→ **Task item**:
Please give again, exactly and in full, each line from the one holding "Tile udn012_6962 (needed" to the end of the listing.

→ **Data**:
------------------------------------
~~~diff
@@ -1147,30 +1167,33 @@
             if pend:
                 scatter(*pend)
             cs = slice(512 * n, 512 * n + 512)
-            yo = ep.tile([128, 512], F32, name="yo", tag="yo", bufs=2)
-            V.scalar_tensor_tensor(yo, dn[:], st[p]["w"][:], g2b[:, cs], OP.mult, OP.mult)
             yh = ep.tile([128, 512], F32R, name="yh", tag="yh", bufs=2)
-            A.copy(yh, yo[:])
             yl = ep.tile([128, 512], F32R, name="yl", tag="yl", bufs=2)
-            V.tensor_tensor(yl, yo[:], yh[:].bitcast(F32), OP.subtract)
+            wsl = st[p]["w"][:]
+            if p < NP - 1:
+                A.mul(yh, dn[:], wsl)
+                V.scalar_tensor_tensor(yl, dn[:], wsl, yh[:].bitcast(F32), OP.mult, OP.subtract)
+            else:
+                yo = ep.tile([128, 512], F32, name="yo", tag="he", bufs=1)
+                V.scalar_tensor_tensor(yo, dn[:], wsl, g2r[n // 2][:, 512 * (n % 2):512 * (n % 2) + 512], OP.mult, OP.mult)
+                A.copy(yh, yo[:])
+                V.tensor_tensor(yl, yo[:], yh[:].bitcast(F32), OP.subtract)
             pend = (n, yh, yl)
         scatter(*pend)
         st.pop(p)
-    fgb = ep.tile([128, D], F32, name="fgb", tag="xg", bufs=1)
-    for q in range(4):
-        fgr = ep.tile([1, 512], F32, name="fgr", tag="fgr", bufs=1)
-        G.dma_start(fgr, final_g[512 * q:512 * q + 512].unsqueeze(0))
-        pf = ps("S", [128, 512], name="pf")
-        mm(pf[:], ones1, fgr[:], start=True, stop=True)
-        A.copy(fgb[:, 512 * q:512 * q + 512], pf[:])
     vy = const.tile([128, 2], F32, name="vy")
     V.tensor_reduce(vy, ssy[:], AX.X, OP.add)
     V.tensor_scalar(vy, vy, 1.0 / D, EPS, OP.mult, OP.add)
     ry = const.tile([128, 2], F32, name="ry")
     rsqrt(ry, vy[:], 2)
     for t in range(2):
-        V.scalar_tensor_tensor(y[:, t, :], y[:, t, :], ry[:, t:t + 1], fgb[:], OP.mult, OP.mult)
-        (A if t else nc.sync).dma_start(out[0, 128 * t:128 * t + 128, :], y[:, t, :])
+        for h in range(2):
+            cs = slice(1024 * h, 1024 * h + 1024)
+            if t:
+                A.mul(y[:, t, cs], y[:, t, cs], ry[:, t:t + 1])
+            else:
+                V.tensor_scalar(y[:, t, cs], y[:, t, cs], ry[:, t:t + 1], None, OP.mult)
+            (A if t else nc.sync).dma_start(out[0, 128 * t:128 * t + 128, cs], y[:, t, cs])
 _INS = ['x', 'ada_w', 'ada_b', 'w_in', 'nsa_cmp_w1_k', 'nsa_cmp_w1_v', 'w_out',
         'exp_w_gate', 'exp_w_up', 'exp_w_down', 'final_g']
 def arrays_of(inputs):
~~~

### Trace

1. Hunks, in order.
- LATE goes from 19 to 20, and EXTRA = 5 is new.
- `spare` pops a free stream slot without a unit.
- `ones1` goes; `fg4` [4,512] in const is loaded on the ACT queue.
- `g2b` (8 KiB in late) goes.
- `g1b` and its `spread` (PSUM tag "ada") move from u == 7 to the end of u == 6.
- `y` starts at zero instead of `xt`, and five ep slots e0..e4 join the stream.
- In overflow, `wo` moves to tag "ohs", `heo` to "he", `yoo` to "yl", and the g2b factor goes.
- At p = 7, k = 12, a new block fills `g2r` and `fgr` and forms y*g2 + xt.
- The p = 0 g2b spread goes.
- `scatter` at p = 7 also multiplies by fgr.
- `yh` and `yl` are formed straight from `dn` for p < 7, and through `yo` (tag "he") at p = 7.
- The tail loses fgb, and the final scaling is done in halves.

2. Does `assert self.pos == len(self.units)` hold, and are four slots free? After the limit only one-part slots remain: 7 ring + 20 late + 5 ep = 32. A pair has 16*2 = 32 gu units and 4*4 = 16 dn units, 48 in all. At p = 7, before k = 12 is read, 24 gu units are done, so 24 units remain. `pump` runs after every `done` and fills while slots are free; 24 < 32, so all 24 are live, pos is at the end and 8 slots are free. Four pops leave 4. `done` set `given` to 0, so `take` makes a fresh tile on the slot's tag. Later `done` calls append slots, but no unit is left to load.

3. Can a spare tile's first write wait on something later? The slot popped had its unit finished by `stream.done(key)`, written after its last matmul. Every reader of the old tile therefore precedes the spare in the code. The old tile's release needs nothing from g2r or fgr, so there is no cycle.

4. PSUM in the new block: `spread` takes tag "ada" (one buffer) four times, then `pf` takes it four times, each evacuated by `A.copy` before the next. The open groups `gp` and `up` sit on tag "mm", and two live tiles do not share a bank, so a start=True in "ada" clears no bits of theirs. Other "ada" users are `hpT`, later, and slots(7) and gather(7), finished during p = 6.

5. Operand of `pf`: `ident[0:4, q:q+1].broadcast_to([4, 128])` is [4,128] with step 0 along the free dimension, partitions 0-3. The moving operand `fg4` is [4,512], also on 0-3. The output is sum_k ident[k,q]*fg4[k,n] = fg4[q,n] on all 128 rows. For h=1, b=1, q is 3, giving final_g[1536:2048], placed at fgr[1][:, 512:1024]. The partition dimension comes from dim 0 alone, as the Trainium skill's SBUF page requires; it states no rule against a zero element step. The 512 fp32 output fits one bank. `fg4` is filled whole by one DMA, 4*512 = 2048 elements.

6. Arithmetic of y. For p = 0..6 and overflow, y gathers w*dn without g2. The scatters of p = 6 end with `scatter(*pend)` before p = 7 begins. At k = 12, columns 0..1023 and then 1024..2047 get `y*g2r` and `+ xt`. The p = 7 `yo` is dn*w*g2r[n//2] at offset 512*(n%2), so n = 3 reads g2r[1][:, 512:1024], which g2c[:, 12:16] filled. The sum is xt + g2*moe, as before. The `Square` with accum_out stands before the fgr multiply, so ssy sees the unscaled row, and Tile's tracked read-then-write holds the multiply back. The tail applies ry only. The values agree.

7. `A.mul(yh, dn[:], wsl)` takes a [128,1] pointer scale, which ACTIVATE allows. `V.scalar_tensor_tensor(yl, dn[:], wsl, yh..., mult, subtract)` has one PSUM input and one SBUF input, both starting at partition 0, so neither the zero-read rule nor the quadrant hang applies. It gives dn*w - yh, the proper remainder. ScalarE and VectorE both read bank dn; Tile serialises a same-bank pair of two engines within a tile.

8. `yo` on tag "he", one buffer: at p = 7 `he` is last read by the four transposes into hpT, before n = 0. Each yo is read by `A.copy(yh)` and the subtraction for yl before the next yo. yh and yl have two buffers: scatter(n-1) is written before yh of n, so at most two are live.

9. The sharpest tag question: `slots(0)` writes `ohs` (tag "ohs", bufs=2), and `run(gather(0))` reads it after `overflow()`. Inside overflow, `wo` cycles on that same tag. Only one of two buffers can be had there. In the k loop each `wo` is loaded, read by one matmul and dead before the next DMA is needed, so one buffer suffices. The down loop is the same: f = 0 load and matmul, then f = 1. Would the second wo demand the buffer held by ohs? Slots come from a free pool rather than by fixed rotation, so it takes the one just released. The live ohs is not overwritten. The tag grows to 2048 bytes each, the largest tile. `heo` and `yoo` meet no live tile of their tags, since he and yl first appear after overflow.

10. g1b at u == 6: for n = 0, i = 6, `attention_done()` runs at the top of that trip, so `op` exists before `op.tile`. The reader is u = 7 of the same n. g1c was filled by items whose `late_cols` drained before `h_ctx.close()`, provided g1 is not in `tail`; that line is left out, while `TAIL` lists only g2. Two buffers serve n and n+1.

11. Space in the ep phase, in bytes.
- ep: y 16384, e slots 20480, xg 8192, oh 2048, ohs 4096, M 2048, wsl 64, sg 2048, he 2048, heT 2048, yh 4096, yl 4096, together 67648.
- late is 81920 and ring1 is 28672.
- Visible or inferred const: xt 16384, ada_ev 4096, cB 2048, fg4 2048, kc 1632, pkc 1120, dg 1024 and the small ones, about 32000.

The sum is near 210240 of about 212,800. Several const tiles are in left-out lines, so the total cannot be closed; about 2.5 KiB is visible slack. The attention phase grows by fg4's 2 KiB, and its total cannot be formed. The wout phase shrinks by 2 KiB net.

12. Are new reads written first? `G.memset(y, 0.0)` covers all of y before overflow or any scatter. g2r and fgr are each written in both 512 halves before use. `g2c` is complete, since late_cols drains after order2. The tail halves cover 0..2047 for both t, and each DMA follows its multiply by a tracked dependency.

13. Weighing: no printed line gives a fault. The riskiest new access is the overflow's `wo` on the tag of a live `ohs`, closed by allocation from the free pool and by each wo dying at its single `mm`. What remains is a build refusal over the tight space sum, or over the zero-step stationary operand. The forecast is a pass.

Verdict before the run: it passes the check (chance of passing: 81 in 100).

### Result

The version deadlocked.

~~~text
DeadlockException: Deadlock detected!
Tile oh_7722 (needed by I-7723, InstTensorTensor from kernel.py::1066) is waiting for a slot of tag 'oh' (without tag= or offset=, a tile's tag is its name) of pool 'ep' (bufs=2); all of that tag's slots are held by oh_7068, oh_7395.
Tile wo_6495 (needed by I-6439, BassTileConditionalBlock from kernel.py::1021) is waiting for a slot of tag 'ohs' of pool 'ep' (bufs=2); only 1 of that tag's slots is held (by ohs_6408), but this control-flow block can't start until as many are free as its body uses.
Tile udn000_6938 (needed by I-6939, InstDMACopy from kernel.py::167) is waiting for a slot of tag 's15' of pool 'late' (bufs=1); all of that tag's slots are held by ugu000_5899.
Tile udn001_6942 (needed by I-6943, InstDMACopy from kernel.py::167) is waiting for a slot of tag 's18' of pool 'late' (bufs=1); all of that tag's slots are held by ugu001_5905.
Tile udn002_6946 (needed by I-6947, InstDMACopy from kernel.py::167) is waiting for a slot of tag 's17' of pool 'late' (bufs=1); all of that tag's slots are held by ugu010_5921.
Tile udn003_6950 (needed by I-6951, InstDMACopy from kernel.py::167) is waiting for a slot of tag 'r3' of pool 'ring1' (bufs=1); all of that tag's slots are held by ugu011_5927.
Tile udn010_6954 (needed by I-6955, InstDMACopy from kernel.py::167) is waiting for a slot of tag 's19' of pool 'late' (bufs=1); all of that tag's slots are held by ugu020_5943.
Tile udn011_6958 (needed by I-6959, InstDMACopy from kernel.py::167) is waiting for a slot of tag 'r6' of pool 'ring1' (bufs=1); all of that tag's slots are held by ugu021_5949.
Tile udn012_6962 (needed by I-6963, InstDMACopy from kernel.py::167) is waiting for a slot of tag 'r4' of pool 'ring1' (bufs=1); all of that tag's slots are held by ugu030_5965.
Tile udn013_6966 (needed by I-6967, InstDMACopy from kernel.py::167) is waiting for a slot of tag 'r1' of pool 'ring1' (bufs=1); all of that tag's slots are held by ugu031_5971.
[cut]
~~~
------------------------------------
→ **Result for this exercise**:
Tile udn012_6962 (needed by I-6963, InstDMACopy from kernel.py::167) is waiting for a slot of tag 'r4' of pool 'ring1' (bufs=1); all of that tag's slots are held by ugu030_5965.
Tile udn013_6966 (needed by I-6967, InstDMACopy from kernel.py::167) is waiting for a slot of tag 'r1' of pool 'ring1' (bufs=1); all of that tag's slots are held by ugu031_5971.
[cut]
~~~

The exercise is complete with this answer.